* What you should do *
Find every line of the listing below where "initial" appears, and copy it.

* Extracted records *
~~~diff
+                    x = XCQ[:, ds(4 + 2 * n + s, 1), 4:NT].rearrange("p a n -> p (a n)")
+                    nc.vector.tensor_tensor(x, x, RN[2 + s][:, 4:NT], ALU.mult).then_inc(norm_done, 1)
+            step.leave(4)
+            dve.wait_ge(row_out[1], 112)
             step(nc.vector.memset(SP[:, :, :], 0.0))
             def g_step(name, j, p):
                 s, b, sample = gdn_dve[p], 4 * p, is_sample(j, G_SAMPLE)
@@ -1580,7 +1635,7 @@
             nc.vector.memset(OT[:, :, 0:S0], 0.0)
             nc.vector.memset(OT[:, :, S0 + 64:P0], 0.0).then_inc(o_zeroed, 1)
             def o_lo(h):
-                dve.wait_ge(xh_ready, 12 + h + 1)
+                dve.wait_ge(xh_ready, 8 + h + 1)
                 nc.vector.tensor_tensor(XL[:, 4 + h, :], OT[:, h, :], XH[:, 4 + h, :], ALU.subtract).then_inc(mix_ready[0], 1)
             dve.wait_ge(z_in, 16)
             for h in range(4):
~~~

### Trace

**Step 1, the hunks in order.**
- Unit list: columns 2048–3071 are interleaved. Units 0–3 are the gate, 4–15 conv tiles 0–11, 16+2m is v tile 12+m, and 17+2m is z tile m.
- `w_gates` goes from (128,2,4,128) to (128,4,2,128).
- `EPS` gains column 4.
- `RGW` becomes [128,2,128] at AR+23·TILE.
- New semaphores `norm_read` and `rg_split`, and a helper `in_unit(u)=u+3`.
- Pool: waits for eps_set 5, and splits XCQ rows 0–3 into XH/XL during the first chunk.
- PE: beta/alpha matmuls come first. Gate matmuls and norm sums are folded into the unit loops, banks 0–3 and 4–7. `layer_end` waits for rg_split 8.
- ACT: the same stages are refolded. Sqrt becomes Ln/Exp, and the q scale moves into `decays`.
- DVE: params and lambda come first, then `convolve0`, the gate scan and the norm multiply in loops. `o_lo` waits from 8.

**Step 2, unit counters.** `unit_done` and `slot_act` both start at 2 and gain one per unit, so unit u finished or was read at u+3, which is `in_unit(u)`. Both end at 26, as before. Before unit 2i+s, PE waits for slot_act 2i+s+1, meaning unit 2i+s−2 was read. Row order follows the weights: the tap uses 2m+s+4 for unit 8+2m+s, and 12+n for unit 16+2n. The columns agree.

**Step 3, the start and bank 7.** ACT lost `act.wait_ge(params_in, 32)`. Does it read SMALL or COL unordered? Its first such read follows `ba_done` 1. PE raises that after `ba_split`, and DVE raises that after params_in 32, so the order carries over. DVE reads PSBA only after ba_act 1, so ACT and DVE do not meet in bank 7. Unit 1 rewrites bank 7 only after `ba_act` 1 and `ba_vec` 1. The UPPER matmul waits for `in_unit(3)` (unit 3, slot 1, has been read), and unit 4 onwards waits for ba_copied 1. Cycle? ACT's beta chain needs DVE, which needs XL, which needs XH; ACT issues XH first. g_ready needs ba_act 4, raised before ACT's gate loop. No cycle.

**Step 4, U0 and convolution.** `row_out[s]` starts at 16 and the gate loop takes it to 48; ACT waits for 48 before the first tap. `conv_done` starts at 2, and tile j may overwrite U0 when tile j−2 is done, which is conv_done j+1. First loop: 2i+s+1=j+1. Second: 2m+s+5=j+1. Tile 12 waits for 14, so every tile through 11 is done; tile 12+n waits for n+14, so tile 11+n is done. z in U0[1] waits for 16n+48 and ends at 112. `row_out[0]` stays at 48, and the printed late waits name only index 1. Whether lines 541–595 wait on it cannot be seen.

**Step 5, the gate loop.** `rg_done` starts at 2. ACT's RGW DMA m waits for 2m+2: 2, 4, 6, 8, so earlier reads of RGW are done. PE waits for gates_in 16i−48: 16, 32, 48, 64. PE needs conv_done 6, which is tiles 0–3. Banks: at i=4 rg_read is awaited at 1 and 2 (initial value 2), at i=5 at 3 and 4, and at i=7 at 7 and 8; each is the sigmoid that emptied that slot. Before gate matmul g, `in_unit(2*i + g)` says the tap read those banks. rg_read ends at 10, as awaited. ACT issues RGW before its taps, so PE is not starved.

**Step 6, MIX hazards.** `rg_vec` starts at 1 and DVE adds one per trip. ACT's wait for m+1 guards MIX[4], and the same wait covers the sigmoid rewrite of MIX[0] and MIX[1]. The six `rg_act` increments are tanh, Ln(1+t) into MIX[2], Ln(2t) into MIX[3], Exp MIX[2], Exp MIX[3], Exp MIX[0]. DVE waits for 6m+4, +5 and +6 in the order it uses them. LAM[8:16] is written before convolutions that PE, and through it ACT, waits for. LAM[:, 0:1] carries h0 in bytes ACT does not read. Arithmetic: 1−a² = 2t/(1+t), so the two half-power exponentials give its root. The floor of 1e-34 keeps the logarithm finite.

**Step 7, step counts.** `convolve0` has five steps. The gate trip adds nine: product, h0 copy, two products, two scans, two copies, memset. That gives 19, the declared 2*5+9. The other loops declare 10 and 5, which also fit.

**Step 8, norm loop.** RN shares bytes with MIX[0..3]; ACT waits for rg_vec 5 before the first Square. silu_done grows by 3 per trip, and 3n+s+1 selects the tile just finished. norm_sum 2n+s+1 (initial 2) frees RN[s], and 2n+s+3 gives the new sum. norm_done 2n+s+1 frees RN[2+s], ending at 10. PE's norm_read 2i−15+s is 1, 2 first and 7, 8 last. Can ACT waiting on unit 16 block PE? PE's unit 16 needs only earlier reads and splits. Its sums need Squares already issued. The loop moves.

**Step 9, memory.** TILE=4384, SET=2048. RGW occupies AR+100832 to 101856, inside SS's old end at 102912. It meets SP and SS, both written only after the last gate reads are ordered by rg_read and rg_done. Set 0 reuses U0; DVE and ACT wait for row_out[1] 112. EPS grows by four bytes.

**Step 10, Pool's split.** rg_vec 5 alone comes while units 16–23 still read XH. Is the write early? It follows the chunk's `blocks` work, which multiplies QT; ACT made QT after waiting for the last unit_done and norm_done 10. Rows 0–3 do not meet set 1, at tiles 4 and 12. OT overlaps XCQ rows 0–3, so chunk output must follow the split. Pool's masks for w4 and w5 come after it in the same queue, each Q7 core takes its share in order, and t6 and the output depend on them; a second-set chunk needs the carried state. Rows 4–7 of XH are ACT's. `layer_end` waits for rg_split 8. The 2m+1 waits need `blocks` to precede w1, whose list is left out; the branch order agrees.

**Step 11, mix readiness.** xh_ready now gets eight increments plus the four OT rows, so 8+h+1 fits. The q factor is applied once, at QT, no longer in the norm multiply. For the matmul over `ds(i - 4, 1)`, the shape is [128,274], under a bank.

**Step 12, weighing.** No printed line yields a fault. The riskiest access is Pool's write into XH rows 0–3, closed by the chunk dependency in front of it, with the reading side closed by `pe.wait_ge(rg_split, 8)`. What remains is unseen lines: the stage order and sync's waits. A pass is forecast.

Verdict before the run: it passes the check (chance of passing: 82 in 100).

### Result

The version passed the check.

* Task response *
**Step 5, the gate loop.** `rg_done` starts at 2. ACT's RGW DMA m waits for 2m+2: 2, 4, 6, 8, so earlier reads of RGW are done. PE waits for gates_in 16i−48: 16, 32, 48, 64. PE needs conv_done 6, which is tiles 0–3. Banks: at i=4 rg_read is awaited at 1 and 2 (initial value 2), at i=5 at 3 and 4, and at i=7 at 7 and 8; each is the sigmoid that emptied that slot. Before gate matmul g, `in_unit(2*i + g)` says the tap read those banks. rg_read ends at 10, as awaited. ACT issues RGW before its taps, so PE is not starved.
**Step 8, norm loop.** RN shares bytes with MIX[0..3]; ACT waits for rg_vec 5 before the first Square. silu_done grows by 3 per trip, and 3n+s+1 selects the tile just finished. norm_sum 2n+s+1 (initial 2) frees RN[s], and 2n+s+3 gives the new sum. norm_done 2n+s+1 frees RN[2+s], ending at 10. PE's norm_read 2i−15+s is 1, 2 first and 7, 8 last. Can ACT waiting on unit 16 block PE? PE's unit 16 needs only earlier reads and splits. Its sums need Squares already issued. The loop moves.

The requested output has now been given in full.